» TO DO
From the entries that follow, pick out all lines holding "lnsc".

» SUPPLIED DATA

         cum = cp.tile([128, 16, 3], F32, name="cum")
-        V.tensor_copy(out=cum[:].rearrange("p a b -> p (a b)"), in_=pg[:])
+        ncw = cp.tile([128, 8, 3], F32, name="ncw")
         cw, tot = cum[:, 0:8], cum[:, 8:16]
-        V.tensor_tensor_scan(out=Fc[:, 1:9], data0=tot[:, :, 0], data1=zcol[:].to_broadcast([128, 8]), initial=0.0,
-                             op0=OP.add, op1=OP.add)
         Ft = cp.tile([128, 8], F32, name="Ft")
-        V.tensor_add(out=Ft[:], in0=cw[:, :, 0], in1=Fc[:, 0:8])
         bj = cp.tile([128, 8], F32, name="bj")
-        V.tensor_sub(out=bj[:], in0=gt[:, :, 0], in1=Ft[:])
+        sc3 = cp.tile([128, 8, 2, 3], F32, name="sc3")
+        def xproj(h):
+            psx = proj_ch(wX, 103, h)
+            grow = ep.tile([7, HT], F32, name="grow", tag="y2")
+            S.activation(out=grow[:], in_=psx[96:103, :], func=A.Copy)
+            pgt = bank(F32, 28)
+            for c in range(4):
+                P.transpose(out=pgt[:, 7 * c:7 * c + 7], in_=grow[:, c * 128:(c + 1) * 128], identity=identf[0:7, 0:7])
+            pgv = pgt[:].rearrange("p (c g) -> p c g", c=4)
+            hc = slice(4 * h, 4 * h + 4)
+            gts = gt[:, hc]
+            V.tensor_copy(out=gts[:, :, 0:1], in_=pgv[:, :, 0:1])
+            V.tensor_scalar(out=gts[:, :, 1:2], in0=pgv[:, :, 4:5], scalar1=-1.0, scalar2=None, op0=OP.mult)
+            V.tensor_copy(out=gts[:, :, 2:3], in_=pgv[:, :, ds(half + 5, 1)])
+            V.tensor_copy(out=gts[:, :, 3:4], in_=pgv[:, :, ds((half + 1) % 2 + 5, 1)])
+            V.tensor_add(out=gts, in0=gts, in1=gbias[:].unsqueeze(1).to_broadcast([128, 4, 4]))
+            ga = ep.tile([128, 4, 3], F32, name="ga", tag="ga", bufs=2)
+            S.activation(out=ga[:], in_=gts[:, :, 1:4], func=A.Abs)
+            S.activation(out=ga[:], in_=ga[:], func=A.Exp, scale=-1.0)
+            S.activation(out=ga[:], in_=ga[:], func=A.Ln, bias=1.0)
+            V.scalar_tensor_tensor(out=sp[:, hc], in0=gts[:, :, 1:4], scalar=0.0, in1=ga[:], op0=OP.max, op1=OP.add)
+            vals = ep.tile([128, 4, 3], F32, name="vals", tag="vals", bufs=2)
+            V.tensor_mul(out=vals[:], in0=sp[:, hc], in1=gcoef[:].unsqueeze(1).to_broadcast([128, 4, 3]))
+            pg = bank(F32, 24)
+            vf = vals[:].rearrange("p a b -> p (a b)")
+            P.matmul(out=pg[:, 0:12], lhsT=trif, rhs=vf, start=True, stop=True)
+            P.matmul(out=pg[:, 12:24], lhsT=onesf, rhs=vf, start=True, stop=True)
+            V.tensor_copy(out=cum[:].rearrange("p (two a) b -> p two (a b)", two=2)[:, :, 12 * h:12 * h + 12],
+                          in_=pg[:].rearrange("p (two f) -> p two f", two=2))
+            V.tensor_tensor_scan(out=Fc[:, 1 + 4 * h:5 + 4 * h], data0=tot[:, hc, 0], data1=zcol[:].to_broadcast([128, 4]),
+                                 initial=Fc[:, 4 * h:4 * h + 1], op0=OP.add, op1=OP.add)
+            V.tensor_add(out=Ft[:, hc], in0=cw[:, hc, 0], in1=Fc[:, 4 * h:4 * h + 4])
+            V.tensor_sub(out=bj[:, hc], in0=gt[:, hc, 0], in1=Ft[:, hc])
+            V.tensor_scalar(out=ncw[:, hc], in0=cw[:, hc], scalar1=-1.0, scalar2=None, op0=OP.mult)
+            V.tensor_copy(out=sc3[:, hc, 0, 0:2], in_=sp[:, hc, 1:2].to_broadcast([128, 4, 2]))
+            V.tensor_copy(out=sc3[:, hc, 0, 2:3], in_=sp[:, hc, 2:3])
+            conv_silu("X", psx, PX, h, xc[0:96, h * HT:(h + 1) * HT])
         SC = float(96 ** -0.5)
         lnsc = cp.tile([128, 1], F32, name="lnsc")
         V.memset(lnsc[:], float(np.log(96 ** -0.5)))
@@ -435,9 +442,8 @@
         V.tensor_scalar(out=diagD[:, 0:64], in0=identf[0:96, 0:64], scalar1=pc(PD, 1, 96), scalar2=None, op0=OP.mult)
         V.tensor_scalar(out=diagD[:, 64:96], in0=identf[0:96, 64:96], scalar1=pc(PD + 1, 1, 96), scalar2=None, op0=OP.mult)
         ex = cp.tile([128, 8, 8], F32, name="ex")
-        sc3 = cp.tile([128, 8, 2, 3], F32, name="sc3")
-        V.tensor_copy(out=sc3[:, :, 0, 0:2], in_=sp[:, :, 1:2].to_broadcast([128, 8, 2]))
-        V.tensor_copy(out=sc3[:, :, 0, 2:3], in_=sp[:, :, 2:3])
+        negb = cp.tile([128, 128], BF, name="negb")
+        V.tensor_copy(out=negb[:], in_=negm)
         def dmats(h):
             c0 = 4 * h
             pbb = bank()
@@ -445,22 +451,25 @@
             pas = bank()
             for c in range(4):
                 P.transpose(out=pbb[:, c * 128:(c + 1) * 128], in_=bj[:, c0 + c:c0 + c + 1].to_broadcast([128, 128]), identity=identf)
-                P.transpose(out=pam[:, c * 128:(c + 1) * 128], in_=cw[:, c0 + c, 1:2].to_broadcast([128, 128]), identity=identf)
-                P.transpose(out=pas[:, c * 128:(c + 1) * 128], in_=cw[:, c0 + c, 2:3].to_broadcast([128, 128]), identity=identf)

» EXERCISE SOLUTION
         lnsc = cp.tile([128, 1], F32, name="lnsc")
         V.memset(lnsc[:], float(np.log(96 ** -0.5)))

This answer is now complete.